■ **Exercise aim**
Each line in the records below, from the one that contains "for the tail." to the one that contains "2. Unit numbering.", should be reproduced exactly, the first and last included.

■ **Data supplied**
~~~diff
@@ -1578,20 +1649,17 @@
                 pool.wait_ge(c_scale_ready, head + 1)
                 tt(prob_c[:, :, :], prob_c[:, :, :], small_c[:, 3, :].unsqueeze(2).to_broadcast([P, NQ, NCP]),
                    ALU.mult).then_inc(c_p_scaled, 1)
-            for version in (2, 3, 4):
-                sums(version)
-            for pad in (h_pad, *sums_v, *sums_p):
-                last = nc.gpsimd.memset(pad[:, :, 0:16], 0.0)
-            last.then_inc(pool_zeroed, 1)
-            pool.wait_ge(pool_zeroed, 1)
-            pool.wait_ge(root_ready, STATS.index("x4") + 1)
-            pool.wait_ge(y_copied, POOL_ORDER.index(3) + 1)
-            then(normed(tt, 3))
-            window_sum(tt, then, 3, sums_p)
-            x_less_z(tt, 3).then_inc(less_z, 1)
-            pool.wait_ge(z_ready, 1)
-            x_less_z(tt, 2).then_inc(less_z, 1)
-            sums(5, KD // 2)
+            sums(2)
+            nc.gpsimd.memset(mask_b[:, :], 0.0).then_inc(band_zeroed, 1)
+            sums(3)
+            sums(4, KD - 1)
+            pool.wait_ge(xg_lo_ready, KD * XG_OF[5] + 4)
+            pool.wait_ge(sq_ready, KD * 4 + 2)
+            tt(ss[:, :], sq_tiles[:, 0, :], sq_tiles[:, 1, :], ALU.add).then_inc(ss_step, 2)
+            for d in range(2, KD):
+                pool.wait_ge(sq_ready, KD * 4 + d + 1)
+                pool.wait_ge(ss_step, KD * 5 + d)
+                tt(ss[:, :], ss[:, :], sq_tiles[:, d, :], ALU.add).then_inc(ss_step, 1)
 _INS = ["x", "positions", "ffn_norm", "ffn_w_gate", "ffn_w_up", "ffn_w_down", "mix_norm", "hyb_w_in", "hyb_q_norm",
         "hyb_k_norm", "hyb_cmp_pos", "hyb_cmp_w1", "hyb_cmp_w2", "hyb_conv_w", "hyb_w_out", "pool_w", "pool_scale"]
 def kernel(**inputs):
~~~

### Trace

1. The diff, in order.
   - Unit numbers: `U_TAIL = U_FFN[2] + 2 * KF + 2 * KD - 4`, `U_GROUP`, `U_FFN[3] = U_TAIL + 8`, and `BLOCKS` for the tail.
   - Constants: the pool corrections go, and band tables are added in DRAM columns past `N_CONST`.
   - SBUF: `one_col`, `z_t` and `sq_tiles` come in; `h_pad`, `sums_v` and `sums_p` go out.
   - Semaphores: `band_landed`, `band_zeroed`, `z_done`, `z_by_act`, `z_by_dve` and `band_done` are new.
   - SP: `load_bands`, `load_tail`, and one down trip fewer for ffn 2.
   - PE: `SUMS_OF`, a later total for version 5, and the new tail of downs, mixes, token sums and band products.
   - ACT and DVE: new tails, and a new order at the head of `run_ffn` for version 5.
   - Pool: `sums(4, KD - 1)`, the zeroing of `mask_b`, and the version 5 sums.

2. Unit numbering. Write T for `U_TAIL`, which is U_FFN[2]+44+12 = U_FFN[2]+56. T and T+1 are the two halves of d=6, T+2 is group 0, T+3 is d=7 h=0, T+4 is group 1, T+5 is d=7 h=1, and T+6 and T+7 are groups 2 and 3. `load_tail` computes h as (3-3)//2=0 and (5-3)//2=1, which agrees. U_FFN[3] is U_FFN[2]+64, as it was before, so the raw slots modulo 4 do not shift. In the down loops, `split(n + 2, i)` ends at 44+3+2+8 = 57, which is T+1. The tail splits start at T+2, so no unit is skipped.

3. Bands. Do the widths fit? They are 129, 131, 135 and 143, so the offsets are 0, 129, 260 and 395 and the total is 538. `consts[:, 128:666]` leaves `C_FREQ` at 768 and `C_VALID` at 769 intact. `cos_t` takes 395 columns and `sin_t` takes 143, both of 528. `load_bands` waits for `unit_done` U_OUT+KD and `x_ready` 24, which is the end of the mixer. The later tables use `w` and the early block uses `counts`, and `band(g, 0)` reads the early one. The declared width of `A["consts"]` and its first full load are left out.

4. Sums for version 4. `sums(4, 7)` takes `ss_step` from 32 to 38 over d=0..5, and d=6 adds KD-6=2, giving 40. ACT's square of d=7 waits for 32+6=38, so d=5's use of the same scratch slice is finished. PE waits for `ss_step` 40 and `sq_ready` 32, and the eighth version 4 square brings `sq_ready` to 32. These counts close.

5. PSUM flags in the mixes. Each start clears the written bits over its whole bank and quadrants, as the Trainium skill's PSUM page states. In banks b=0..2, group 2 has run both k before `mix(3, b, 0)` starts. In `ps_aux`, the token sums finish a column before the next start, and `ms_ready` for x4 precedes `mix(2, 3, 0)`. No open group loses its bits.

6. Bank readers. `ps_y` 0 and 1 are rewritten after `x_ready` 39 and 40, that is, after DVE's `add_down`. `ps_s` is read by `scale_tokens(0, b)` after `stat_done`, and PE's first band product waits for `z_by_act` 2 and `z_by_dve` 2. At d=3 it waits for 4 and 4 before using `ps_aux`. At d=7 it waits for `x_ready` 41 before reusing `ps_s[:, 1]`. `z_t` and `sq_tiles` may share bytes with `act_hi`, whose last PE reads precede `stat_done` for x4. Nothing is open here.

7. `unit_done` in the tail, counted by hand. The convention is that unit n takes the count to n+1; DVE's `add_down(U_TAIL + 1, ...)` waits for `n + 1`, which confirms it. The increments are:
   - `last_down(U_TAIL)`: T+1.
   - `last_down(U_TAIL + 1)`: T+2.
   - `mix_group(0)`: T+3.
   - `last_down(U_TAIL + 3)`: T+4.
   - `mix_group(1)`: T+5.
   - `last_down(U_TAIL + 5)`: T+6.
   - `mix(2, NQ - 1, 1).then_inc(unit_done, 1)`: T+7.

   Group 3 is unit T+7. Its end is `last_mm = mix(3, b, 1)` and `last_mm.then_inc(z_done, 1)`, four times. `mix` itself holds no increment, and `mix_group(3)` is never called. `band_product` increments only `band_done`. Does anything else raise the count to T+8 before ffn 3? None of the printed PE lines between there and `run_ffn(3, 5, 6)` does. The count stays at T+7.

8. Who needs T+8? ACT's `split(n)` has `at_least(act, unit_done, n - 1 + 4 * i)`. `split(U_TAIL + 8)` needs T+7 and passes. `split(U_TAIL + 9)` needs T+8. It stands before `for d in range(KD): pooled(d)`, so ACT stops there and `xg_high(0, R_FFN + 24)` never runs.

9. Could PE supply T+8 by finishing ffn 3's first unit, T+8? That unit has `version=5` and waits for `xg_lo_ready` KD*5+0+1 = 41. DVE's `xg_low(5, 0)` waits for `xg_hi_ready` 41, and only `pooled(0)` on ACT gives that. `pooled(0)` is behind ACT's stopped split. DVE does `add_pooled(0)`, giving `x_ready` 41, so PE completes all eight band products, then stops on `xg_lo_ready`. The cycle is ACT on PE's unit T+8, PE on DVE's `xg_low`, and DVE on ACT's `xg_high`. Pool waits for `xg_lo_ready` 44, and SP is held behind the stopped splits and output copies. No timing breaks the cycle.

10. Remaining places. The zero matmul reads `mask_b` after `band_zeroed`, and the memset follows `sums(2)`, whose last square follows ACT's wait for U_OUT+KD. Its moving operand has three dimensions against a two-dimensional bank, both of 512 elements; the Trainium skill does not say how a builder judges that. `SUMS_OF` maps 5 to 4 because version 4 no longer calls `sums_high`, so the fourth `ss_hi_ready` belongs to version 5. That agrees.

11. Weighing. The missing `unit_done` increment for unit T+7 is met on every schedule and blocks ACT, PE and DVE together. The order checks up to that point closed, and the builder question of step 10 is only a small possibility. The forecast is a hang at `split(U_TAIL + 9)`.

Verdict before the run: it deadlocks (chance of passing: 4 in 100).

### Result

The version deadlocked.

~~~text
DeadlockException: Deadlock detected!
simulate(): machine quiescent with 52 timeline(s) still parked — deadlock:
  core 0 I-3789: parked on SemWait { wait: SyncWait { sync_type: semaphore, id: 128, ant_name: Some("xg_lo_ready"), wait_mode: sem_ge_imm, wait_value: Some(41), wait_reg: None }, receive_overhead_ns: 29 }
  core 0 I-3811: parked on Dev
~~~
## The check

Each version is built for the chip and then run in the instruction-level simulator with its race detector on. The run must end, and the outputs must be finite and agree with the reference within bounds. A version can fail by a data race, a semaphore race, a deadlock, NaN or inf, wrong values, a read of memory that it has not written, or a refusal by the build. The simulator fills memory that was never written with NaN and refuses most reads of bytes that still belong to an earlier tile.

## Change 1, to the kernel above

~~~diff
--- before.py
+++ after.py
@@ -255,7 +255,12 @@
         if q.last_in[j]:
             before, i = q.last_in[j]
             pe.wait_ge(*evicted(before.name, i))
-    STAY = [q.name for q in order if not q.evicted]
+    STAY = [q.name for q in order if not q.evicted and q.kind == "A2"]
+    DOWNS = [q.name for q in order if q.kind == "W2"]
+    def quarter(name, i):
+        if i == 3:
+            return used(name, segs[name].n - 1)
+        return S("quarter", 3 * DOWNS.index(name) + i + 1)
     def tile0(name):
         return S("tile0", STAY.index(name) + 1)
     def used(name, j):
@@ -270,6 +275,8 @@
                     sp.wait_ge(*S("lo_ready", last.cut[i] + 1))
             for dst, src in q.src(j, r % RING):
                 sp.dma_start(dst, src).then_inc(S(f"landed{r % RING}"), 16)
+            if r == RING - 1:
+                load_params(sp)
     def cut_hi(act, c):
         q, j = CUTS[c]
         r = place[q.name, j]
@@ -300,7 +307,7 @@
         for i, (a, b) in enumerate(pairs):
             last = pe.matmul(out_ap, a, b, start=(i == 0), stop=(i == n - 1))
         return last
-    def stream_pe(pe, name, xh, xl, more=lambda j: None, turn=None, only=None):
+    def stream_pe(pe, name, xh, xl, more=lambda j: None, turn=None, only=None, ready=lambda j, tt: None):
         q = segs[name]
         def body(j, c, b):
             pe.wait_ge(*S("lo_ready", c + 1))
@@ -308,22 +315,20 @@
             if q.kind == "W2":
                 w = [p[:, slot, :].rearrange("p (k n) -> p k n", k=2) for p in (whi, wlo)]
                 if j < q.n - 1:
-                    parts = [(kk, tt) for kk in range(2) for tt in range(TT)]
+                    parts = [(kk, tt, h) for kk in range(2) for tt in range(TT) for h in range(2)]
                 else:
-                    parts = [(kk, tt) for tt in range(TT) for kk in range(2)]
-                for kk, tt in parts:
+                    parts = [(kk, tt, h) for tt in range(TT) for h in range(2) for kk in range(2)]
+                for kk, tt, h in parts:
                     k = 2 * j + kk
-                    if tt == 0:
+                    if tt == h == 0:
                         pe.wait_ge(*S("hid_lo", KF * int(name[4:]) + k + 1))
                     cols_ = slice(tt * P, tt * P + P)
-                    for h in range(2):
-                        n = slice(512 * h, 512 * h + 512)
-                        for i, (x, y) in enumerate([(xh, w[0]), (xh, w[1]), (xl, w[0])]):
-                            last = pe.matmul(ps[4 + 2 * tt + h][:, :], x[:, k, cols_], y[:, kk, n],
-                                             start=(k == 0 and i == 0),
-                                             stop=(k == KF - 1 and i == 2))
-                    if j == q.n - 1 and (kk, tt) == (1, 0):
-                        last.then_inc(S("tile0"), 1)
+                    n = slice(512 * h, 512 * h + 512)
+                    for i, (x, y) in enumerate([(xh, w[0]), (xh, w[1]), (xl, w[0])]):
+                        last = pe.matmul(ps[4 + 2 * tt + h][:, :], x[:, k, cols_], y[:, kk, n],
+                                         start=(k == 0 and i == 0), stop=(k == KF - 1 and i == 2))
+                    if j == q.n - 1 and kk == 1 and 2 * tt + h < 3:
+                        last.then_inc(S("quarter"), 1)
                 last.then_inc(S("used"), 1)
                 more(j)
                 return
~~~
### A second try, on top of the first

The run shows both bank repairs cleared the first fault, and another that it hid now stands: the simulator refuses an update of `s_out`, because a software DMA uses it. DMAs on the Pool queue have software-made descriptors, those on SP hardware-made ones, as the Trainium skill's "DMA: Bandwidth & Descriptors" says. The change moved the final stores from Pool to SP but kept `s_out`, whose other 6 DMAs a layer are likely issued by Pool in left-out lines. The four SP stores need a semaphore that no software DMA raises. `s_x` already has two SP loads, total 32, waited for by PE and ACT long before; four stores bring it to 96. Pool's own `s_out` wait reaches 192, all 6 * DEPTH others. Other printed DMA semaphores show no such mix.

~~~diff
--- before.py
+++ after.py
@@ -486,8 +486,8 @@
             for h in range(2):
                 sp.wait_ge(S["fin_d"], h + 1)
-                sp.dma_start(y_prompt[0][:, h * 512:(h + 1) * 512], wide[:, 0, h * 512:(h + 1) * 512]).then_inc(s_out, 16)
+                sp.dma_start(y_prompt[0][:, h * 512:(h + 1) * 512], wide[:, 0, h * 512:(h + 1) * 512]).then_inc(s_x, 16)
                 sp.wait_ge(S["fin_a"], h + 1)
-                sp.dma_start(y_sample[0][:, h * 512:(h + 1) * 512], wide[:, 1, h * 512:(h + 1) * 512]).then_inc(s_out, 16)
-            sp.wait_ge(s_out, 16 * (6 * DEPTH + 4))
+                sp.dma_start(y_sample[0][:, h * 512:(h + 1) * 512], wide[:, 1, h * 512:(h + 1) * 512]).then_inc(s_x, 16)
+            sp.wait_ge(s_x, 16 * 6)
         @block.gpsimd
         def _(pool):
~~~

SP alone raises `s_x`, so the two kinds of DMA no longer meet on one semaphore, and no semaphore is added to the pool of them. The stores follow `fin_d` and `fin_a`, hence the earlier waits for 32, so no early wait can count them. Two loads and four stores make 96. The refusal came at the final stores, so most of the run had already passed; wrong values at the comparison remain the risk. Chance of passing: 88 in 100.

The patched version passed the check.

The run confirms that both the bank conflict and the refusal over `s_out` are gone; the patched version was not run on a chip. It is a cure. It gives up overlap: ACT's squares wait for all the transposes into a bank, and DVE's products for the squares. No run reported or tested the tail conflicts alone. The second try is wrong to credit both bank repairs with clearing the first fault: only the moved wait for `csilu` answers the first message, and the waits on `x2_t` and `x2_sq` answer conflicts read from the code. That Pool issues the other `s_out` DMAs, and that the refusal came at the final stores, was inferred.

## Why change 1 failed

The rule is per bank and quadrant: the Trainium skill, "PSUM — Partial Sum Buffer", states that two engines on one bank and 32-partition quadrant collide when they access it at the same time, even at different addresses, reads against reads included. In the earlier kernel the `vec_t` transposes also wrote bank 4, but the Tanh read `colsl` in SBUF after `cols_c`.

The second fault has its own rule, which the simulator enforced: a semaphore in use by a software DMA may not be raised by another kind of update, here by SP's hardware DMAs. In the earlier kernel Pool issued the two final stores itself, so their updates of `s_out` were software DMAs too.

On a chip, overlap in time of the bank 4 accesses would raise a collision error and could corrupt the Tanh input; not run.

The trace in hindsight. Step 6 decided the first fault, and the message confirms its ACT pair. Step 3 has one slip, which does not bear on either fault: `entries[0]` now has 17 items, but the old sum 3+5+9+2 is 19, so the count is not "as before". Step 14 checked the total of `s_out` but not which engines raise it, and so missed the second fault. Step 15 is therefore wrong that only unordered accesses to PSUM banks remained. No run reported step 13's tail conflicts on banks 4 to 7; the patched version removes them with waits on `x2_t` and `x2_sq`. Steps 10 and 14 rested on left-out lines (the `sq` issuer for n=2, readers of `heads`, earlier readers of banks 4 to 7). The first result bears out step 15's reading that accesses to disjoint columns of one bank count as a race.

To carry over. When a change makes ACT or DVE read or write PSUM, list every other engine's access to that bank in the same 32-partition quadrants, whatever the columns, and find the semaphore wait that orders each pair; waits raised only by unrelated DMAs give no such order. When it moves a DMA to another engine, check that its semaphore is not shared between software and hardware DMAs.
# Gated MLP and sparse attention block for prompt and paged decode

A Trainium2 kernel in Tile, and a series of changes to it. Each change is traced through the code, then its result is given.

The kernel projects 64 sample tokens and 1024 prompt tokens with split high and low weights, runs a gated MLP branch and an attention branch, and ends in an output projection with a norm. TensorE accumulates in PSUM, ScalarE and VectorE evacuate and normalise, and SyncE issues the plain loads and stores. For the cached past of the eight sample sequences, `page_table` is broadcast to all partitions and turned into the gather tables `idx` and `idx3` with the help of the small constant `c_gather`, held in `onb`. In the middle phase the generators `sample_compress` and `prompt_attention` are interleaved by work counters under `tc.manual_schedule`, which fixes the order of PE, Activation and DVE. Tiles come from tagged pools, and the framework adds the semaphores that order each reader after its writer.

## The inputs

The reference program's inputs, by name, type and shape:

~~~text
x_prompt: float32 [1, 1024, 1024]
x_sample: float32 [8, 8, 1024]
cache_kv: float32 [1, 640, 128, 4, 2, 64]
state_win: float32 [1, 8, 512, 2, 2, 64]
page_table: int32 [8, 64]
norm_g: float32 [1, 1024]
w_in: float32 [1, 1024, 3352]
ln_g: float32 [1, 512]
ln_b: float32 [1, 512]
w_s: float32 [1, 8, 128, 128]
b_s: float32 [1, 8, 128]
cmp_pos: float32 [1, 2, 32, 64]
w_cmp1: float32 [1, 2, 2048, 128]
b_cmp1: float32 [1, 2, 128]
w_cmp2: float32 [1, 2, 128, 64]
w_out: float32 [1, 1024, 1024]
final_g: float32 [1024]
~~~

■ **Result of the exercise**
   - Unit numbers: `U_TAIL = U_FFN[2] + 2 * KF + 2 * KD - 4`, `U_GROUP`, `U_FFN[3] = U_TAIL + 8`, and `BLOCKS` for the tail.
   - Constants: the pool corrections go, and band tables are added in DRAM columns past `N_CONST`.
   - SBUF: `one_col`, `z_t` and `sq_tiles` come in; `h_pad`, `sums_v` and `sums_p` go out.
   - Semaphores: `band_landed`, `band_zeroed`, `z_done`, `z_by_act`, `z_by_dve` and `band_done` are new.
   - SP: `load_bands`, `load_tail`, and one down trip fewer for ffn 2.
   - PE: `SUMS_OF`, a later total for version 5, and the new tail of downs, mixes, token sums and band products.
   - ACT and DVE: new tails, and a new order at the head of `run_ffn` for version 5.
   - Pool: `sums(4, KD - 1)`, the zeroing of `mask_b`, and the version 5 sums.

2. Unit numbering. Write T for `U_TAIL`, which is U_FFN[2]+44+12 = U_FFN[2]+56. T and T+1 are the two halves of d=6, T+2 is group 0, T+3 is d=7 h=0, T+4 is group 1, T+5 is d=7 h=1, and T+6 and T+7 are groups 2 and 3. `load_tail` computes h as (3-3)//2=0 and (5-3)//2=1, which agrees. U_FFN[3] is U_FFN[2]+64, as it was before, so the raw slots modulo 4 do not shift. In the down loops, `split(n + 2, i)` ends at 44+3+2+8 = 57, which is T+1. The tail splits start at T+2, so no unit is skipped.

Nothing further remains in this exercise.